═════ Extracted data
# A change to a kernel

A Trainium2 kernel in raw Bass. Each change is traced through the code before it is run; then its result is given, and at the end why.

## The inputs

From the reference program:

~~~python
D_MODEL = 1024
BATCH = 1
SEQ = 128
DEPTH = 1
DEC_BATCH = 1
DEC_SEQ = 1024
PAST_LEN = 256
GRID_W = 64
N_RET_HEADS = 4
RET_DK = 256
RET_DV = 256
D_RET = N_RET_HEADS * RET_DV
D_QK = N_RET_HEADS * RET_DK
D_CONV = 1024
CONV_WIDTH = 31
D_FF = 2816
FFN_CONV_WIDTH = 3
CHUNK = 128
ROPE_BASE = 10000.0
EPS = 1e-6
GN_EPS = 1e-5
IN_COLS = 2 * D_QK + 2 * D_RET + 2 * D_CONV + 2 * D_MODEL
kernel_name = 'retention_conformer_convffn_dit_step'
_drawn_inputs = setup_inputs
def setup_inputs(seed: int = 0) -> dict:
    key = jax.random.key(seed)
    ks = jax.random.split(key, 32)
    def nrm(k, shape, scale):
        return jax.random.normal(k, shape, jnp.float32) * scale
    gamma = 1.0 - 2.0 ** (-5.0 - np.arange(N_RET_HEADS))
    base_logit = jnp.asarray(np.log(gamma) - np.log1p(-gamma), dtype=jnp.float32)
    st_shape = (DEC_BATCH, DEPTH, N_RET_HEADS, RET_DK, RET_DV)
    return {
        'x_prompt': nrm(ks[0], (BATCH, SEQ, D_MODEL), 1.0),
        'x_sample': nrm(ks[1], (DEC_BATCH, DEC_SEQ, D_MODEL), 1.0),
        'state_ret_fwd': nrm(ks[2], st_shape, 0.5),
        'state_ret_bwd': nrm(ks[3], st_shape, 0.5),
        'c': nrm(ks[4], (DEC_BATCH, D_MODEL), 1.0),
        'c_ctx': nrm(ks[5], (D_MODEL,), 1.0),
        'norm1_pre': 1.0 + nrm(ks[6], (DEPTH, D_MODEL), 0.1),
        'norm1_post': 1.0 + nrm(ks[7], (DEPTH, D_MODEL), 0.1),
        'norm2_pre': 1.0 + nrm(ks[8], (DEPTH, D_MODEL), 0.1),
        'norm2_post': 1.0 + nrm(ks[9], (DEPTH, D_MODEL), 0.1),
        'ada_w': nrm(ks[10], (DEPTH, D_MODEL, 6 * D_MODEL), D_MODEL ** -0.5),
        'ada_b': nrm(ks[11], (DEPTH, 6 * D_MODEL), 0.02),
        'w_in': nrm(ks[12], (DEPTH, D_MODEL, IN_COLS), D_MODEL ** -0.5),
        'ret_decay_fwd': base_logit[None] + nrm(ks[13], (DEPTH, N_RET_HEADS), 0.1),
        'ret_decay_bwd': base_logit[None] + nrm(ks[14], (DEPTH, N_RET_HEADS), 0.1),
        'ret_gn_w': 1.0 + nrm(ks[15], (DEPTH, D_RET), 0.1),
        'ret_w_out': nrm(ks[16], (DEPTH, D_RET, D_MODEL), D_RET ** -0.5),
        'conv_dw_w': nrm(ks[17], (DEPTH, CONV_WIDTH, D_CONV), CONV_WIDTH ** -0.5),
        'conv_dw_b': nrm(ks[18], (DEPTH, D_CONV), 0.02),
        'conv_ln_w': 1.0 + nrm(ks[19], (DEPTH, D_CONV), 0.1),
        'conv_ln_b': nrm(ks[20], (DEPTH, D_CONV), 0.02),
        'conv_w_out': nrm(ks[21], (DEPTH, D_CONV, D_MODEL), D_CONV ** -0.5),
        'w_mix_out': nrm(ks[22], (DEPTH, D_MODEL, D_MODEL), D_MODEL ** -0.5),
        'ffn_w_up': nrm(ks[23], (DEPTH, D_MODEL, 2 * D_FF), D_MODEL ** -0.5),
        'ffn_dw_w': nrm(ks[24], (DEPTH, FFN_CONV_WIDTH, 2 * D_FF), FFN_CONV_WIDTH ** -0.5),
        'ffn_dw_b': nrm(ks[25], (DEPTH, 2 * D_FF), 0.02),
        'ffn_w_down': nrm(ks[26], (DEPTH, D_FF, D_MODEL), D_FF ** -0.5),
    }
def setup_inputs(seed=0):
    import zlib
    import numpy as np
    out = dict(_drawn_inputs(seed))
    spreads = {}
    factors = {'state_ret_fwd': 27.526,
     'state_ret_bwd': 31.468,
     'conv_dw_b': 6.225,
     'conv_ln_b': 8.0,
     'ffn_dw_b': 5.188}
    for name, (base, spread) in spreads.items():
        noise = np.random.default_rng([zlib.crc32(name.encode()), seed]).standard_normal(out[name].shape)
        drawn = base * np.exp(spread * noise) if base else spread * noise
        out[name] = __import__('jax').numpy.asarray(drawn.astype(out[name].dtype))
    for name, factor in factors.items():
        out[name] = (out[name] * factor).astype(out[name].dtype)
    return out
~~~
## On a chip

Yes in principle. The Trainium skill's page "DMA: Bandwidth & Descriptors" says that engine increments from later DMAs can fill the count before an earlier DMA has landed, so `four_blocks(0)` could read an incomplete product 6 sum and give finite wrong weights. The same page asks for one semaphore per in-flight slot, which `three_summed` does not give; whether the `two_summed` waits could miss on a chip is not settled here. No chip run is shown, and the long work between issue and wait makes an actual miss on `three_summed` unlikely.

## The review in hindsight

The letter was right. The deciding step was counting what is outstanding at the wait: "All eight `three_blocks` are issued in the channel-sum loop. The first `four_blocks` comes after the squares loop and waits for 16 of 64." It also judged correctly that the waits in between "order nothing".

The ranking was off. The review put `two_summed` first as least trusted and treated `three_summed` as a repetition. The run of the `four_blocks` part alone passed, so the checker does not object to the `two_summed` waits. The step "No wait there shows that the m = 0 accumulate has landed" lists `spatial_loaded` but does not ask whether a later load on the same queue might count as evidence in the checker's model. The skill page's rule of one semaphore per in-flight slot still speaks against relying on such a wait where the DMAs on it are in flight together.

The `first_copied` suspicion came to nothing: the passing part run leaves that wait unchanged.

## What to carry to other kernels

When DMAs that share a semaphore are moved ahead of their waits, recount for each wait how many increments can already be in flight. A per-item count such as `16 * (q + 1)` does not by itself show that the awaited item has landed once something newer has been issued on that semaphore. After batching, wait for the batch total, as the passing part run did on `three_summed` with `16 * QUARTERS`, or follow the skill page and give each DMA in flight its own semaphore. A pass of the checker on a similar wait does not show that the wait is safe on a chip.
══════════
* Assigned task *
Word for word, output the lines of the data from its first line through the line where "DEC_BATCH = 1" appears, and stop there.

* Answer space *
# A change to a kernel

A Trainium2 kernel in raw Bass. Each change is traced through the code before it is run; then its result is given, and at the end why.

## The inputs

From the reference program:

~~~python
D_MODEL = 1024
BATCH = 1
SEQ = 128
DEPTH = 1
DEC_BATCH = 1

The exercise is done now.